[TASK]: Among the records below, find the line that has "head's score matmuls."; from there, give the lines again exactly, and stop after the line that has "pull 80, after".

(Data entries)
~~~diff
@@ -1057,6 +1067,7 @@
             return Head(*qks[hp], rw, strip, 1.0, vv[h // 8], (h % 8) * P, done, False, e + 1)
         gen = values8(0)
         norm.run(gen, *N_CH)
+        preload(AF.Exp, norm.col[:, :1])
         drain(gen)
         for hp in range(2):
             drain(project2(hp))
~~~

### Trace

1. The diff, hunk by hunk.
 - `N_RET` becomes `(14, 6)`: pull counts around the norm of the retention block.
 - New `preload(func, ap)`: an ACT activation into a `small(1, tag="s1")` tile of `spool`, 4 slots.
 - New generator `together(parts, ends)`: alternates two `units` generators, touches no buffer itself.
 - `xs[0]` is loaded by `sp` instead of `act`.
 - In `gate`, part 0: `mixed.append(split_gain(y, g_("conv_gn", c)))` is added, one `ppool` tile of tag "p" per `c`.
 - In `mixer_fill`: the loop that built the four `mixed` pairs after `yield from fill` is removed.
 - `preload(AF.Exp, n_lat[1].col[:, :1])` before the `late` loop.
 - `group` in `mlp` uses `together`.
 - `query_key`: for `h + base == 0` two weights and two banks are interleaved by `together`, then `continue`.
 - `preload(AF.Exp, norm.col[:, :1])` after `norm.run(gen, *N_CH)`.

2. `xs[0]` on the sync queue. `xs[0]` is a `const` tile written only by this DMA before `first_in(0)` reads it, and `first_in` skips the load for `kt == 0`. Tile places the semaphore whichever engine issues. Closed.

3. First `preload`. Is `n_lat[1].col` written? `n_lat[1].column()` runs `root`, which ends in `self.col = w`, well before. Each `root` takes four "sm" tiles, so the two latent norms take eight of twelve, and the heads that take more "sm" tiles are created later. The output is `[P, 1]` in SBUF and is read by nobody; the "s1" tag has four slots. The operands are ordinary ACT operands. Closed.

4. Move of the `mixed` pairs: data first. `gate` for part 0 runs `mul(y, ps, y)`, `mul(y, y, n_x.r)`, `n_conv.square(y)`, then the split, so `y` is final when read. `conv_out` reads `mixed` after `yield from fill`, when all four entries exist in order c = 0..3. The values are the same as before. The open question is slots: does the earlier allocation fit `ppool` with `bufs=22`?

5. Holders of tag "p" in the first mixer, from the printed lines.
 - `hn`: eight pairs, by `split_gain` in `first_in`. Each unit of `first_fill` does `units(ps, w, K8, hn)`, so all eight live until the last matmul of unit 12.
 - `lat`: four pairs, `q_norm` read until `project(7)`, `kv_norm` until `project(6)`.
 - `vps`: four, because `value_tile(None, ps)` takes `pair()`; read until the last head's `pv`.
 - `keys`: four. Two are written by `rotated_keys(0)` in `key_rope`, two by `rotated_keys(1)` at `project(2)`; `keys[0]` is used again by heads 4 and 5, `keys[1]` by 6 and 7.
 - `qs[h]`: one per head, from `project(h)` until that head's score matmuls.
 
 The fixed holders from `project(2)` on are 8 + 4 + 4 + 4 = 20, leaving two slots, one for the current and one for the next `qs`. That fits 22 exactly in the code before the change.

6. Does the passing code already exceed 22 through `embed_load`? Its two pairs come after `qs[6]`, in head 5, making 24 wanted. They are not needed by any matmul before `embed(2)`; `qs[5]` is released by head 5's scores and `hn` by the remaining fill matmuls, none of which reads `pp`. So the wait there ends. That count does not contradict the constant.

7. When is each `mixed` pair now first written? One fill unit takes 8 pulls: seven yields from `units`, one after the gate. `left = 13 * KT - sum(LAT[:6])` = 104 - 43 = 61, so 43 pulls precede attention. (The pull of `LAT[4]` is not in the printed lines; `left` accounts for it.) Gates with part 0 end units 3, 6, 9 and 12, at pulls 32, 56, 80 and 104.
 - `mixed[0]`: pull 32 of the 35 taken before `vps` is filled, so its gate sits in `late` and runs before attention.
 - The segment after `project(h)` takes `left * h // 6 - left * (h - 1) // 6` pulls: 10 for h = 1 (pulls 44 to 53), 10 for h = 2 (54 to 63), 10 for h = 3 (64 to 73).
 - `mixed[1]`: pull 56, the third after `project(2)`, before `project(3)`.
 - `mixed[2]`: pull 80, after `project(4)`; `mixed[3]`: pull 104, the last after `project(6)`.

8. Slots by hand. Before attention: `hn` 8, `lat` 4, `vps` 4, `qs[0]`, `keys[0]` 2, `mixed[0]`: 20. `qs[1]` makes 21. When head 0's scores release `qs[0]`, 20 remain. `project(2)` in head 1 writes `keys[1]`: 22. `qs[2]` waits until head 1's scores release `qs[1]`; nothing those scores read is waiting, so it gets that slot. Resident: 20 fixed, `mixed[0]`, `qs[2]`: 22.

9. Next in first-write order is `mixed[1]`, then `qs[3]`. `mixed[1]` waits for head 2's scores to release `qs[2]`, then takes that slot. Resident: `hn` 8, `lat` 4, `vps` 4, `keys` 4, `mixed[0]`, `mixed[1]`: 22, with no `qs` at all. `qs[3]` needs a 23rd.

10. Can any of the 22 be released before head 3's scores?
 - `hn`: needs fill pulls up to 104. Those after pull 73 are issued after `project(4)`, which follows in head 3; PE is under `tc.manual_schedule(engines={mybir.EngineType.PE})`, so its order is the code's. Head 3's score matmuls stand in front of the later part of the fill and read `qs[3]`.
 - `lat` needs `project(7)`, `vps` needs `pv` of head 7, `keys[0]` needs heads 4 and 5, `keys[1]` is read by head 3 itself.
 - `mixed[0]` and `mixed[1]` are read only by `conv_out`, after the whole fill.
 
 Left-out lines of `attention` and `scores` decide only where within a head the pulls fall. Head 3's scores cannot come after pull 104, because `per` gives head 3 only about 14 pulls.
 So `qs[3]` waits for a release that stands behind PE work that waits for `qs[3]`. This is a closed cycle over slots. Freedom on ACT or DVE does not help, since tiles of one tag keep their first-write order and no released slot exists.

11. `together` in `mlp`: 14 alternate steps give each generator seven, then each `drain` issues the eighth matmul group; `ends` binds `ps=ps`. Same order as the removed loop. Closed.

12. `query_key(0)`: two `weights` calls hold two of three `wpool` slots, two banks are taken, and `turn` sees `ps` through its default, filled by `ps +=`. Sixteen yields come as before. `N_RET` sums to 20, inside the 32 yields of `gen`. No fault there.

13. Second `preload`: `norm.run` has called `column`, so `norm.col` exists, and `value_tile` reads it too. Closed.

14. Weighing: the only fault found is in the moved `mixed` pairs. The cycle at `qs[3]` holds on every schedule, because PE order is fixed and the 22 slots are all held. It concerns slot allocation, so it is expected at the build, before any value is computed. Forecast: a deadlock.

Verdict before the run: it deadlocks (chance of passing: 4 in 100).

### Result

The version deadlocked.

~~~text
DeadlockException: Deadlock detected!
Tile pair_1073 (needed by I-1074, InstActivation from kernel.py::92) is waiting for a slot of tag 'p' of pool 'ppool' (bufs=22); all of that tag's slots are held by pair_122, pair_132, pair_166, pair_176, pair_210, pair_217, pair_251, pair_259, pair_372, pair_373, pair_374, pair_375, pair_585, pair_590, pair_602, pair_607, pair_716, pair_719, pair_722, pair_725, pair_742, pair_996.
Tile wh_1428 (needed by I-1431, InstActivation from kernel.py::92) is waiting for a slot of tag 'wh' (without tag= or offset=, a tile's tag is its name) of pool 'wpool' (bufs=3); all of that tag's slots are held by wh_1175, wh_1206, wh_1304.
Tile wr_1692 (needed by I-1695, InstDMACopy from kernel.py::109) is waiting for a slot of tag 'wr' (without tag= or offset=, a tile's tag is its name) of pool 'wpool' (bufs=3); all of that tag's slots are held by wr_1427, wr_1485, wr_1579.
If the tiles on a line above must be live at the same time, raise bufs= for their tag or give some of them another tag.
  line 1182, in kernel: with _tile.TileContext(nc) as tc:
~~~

[TASK OUTPUT]:
 - `qs[h]`: one per head, from `project(h)` until that head's score matmuls.
 
 The fixed holders from `project(2)` on are 8 + 4 + 4 + 4 = 20, leaving two slots, one for the current and one for the next `qs`. That fits 22 exactly in the code before the change.

6. Does the passing code already exceed 22 through `embed_load`? Its two pairs come after `qs[6]`, in head 5, making 24 wanted. They are not needed by any matmul before `embed(2)`; `qs[5]` is released by head 5's scores and `hn` by the remaining fill matmuls, none of which reads `pp`. So the wait there ends. That count does not contradict the constant.

7. When is each `mixed` pair now first written? One fill unit takes 8 pulls: seven yields from `units`, one after the gate. `left = 13 * KT - sum(LAT[:6])` = 104 - 43 = 61, so 43 pulls precede attention. (The pull of `LAT[4]` is not in the printed lines; `left` accounts for it.) Gates with part 0 end units 3, 6, 9 and 12, at pulls 32, 56, 80 and 104.
 - `mixed[0]`: pull 32 of the 35 taken before `vps` is filled, so its gate sits in `late` and runs before attention.
 - The segment after `project(h)` takes `left * h // 6 - left * (h - 1) // 6` pulls: 10 for h = 1 (pulls 44 to 53), 10 for h = 2 (54 to 63), 10 for h = 3 (64 to 73).
 - `mixed[1]`: pull 56, the third after `project(2)`, before `project(3)`.
 - `mixed[2]`: pull 80, after `project(4)`; `mixed[3]`: pull 104, the last after `project(6)`.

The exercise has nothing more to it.